Stored entries:

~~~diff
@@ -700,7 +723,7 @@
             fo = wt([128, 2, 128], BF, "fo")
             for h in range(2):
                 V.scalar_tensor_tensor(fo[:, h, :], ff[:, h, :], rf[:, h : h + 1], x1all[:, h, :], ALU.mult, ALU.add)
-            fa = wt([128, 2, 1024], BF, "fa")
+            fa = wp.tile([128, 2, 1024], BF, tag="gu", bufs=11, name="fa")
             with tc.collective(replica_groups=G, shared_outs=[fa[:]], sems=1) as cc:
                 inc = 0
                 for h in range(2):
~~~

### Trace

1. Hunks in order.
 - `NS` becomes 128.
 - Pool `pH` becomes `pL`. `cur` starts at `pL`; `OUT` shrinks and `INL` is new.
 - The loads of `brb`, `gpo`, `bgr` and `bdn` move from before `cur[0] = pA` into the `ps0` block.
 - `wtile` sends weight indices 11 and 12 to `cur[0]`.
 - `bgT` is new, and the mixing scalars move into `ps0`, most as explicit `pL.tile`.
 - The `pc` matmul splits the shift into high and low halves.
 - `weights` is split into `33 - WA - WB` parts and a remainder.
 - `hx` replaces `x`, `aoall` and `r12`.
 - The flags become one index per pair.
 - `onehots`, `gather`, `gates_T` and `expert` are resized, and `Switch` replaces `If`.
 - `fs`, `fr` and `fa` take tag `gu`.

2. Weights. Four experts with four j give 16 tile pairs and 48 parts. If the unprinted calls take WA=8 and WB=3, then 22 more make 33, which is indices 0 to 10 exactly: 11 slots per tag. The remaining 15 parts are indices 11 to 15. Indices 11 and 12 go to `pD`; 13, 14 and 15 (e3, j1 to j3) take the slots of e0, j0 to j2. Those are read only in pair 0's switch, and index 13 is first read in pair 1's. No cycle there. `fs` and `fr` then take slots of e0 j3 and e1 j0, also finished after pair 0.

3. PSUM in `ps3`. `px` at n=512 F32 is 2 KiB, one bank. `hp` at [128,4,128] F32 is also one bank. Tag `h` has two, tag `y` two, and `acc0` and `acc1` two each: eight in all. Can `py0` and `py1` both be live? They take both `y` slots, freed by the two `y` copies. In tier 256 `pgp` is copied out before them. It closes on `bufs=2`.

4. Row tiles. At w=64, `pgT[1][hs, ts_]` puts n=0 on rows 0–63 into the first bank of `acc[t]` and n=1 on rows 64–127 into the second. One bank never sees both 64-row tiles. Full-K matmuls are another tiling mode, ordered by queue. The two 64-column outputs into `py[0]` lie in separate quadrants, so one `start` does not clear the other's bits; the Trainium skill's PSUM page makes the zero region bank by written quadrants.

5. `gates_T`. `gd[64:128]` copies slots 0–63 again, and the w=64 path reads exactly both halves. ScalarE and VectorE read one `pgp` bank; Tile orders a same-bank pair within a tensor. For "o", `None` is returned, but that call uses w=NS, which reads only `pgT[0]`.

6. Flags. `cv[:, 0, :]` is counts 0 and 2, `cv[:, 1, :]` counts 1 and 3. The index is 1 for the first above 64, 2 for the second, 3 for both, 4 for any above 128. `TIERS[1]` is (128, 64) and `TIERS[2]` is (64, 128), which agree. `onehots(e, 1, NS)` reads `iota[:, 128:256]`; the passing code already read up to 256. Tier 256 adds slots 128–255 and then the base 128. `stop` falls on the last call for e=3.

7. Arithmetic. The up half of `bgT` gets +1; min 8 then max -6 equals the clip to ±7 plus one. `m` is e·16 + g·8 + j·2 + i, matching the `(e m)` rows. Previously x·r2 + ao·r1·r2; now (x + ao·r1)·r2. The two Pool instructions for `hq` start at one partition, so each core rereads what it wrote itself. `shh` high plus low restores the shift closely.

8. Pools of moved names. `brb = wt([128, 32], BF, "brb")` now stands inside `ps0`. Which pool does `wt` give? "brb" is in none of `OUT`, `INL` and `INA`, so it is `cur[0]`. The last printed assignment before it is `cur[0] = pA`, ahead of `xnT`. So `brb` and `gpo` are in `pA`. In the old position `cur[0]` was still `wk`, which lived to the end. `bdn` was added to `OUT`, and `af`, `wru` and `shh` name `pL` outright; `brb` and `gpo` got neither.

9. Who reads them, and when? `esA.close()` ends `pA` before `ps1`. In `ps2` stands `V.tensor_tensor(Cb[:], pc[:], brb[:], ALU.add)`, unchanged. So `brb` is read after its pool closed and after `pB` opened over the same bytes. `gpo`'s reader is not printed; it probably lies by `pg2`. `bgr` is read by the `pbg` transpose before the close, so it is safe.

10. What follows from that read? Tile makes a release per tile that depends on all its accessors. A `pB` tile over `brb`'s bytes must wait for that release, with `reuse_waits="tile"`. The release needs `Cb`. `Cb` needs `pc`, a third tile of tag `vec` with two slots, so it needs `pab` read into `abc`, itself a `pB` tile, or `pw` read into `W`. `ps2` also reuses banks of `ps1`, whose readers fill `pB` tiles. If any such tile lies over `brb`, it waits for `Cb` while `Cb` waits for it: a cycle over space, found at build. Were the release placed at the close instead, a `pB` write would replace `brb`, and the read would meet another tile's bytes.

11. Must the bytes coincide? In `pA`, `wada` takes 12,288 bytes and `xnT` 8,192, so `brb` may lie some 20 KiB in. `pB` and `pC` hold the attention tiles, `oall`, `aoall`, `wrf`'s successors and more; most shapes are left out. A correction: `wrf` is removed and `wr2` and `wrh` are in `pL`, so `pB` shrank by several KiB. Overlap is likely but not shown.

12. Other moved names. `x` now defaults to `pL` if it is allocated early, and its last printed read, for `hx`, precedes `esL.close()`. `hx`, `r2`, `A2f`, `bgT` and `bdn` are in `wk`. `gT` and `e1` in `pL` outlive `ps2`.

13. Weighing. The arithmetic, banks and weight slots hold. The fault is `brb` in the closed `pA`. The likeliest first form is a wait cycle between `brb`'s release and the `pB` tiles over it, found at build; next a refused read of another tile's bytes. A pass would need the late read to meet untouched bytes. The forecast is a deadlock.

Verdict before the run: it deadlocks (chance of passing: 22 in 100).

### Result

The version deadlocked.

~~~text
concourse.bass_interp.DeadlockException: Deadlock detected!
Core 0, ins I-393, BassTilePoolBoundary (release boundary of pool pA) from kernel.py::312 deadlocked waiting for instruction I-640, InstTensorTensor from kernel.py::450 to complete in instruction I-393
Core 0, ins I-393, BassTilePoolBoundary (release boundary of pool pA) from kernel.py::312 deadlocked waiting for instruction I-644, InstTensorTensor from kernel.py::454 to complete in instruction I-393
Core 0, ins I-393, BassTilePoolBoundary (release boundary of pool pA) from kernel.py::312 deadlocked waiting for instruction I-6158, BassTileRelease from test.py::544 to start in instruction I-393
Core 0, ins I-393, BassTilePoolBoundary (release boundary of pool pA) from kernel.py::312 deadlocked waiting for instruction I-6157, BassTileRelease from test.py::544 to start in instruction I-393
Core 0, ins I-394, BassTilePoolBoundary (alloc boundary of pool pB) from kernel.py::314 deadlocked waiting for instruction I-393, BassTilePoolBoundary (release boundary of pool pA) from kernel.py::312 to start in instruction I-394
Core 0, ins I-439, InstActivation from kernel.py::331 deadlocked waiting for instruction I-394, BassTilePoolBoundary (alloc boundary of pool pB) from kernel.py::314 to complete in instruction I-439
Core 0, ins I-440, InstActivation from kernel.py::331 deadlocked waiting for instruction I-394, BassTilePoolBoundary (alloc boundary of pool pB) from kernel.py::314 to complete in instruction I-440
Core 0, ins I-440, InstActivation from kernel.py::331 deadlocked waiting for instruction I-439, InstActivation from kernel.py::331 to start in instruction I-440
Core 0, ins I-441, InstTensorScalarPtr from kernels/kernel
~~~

— Task directions —
What you return must be an exact retyping of the lines above starting at the line with "Verdict before the" and ending at the line with "Core 0, ins I-439, InstActivation", and nothing besides.

— Completed task —
Verdict before the run: it deadlocks (chance of passing: 22 in 100).

### Result

The version deadlocked.

~~~text
concourse.bass_interp.DeadlockException: Deadlock detected!
Core 0, ins I-393, BassTilePoolBoundary (release boundary of pool pA) from kernel.py::312 deadlocked waiting for instruction I-640, InstTensorTensor from kernel.py::450 to complete in instruction I-393
Core 0, ins I-393, BassTilePoolBoundary (release boundary of pool pA) from kernel.py::312 deadlocked waiting for instruction I-644, InstTensorTensor from kernel.py::454 to complete in instruction I-393
Core 0, ins I-393, BassTilePoolBoundary (release boundary of pool pA) from kernel.py::312 deadlocked waiting for instruction I-6158, BassTileRelease from test.py::544 to start in instruction I-393
Core 0, ins I-393, BassTilePoolBoundary (release boundary of pool pA) from kernel.py::312 deadlocked waiting for instruction I-6157, BassTileRelease from test.py::544 to start in instruction I-393
Core 0, ins I-394, BassTilePoolBoundary (alloc boundary of pool pB) from kernel.py::314 deadlocked waiting for instruction I-393, BassTilePoolBoundary (release boundary of pool pA) from kernel.py::312 to start in instruction I-394
Core 0, ins I-439, InstActivation from kernel.py::331 deadlocked waiting for instruction I-394, BassTilePoolBoundary (alloc boundary of pool pB) from kernel.py::314 to complete in instruction I-439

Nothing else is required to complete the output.